## Task requirements:
Where does the word "engine" show up in the data? Please find each such line and copy it.

## Material provided:

<<<<

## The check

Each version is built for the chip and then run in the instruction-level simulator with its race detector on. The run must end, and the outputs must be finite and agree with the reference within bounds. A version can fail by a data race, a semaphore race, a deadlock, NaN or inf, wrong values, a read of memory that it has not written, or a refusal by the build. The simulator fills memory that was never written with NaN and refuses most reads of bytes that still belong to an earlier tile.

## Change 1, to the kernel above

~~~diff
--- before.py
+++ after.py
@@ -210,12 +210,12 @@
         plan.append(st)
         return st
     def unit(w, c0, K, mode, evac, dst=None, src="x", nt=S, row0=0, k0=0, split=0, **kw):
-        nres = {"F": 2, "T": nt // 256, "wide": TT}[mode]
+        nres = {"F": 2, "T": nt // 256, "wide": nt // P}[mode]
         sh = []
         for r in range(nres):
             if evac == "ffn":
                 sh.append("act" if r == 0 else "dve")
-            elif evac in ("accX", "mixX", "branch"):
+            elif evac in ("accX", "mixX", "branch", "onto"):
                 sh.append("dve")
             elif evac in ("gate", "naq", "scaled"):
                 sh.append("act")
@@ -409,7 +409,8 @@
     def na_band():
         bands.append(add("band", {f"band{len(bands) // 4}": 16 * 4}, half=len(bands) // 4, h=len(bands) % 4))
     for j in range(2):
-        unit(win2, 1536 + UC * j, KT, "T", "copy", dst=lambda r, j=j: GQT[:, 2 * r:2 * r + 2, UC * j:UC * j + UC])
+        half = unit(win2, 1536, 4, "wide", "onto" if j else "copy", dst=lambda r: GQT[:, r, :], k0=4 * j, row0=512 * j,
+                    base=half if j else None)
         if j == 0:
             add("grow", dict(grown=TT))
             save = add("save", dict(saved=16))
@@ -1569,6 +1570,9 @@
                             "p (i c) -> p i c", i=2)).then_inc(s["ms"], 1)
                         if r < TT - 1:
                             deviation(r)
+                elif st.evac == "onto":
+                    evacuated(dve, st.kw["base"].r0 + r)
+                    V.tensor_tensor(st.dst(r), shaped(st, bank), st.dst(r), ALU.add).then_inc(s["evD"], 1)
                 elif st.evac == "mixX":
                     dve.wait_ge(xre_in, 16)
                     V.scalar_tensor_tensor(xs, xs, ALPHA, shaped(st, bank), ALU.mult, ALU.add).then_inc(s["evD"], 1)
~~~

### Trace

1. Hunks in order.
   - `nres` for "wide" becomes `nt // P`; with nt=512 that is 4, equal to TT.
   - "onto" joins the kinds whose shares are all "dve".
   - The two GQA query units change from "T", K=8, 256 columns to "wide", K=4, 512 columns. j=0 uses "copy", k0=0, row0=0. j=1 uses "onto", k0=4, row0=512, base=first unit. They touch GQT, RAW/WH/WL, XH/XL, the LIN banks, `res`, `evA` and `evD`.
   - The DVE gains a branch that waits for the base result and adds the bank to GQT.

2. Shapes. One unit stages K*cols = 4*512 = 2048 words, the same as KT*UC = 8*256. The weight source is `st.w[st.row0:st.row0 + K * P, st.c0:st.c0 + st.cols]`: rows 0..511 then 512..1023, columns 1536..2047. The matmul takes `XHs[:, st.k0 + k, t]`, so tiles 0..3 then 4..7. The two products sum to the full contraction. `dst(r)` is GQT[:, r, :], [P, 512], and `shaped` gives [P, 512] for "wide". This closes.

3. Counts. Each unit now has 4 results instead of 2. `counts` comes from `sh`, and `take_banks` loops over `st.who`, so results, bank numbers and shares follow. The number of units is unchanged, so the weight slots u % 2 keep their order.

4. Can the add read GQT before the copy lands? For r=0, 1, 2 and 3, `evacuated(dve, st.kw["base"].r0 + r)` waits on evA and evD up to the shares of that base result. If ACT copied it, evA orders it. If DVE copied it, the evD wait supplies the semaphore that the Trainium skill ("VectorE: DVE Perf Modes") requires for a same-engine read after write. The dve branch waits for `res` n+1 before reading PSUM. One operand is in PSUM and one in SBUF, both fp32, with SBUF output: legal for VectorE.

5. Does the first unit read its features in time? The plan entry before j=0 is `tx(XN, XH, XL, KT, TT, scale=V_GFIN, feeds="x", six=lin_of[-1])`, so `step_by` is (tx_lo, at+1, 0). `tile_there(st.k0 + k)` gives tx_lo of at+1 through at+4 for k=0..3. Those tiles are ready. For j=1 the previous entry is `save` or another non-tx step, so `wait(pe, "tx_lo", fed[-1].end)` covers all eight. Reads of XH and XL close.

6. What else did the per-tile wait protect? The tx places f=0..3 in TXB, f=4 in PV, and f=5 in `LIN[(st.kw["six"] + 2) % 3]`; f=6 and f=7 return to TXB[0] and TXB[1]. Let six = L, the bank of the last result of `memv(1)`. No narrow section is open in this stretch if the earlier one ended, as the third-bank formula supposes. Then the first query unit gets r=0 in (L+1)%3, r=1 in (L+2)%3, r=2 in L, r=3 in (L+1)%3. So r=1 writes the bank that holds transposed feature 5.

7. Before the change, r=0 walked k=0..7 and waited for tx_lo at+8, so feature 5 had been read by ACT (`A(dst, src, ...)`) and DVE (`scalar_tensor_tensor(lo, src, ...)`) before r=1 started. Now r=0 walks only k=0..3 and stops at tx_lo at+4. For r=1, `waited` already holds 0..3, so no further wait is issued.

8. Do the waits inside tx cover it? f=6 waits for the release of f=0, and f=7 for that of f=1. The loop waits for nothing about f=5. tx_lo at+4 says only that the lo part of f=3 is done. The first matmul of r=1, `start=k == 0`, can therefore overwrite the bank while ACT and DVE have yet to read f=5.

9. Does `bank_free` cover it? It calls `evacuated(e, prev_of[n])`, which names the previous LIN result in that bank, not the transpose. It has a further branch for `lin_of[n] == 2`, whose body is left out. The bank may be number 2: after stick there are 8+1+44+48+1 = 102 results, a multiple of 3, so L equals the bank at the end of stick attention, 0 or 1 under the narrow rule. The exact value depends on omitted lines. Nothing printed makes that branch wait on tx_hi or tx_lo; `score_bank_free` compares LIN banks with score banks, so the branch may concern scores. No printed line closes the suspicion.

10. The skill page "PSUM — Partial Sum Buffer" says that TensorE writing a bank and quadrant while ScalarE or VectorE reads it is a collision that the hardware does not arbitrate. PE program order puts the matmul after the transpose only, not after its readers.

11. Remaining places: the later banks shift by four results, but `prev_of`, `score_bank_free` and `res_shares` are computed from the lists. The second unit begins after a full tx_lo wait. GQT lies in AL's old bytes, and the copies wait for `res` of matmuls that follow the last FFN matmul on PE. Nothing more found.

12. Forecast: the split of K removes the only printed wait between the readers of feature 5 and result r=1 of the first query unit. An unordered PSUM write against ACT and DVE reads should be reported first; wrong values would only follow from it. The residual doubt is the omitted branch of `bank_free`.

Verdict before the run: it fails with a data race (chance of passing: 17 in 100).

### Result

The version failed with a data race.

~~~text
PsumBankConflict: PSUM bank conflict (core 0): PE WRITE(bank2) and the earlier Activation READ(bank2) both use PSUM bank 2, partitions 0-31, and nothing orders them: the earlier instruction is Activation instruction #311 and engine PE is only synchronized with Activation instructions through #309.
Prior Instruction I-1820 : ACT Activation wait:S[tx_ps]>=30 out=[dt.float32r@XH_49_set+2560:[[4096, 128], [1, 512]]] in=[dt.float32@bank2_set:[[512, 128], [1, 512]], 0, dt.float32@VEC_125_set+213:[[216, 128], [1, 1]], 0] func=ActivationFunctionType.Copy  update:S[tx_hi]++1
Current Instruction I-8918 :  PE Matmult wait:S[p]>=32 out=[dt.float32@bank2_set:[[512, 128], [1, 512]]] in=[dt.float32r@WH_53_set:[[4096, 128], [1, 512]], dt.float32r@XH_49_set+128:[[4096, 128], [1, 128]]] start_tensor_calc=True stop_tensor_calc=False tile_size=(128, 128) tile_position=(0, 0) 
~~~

>>>>
<<<<

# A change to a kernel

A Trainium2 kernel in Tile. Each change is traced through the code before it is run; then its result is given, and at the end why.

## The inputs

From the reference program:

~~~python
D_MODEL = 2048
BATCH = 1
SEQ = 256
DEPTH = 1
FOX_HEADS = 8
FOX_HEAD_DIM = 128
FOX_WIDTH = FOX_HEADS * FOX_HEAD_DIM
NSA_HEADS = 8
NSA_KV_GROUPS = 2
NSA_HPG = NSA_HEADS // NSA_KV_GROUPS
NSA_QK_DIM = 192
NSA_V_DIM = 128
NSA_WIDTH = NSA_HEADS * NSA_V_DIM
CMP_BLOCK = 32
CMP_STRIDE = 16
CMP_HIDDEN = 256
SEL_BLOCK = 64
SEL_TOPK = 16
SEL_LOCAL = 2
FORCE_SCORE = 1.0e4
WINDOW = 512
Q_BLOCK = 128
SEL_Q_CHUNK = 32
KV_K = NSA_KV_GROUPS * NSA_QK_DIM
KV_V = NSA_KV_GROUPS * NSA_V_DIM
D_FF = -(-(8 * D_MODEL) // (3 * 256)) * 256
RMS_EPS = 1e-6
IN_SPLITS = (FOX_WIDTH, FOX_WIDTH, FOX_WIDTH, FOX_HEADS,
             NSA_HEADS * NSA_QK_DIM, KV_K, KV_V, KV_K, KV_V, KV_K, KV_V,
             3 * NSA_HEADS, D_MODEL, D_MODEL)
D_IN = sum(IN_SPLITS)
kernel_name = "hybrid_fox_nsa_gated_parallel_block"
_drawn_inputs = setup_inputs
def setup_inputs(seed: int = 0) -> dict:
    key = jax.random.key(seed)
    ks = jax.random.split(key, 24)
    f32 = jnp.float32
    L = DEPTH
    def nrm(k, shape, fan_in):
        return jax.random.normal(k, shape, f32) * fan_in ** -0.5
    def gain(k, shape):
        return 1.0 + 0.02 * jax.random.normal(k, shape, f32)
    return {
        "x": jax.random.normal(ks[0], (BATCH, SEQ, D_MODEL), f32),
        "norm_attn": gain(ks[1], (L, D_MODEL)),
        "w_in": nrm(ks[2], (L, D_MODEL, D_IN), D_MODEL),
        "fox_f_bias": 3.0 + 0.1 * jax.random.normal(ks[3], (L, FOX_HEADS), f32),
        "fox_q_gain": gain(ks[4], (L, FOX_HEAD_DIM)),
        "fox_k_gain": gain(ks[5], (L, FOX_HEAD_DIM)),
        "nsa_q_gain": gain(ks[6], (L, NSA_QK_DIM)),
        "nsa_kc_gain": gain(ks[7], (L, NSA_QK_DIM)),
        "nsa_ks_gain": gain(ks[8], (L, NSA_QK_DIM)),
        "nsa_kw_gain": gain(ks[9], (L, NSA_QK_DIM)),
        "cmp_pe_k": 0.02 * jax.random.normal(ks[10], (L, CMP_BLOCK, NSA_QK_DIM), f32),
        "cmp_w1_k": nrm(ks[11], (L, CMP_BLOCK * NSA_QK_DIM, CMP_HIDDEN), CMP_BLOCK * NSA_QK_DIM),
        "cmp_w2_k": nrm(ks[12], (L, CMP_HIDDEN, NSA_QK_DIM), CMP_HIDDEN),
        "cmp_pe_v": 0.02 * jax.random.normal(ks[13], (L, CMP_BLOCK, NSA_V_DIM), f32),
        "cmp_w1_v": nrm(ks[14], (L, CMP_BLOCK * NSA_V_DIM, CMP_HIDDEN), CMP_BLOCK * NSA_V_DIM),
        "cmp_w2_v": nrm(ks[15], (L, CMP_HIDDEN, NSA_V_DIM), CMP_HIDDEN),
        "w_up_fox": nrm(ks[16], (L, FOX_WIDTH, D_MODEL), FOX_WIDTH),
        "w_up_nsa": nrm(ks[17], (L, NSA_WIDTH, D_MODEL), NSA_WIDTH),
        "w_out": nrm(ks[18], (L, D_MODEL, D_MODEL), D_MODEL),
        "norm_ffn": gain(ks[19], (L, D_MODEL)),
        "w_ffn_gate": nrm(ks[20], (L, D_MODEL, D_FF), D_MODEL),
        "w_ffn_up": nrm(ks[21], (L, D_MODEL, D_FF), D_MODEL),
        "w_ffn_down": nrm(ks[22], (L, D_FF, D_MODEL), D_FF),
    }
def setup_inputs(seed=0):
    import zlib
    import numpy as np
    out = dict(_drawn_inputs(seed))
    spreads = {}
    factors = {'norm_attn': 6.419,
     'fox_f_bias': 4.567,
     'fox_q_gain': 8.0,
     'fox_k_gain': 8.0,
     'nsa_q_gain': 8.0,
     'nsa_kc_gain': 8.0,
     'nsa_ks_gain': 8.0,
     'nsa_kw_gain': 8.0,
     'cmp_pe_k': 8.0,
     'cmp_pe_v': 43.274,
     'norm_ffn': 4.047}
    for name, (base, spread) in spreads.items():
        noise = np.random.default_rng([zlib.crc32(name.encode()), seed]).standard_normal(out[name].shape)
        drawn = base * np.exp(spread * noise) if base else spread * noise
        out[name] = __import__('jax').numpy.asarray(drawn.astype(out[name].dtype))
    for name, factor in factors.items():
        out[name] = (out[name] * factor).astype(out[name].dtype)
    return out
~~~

>>>>

## Your solution:
4. Can the add read GQT before the copy lands? For r=0, 1, 2 and 3, `evacuated(dve, st.kw["base"].r0 + r)` waits on evA and evD up to the shares of that base result. If ACT copied it, evA orders it. If DVE copied it, the evD wait supplies the semaphore that the Trainium skill ("VectorE: DVE Perf Modes") requires for a same-engine read after write. The dve branch waits for `res` n+1 before reading PSUM. One operand is in PSUM and one in SBUF, both fp32, with SBUF output: legal for VectorE.
PsumBankConflict: PSUM bank conflict (core 0): PE WRITE(bank2) and the earlier Activation READ(bank2) both use PSUM bank 2, partitions 0-31, and nothing orders them: the earlier instruction is Activation instruction #311 and engine PE is only synchronized with Activation instructions through #309.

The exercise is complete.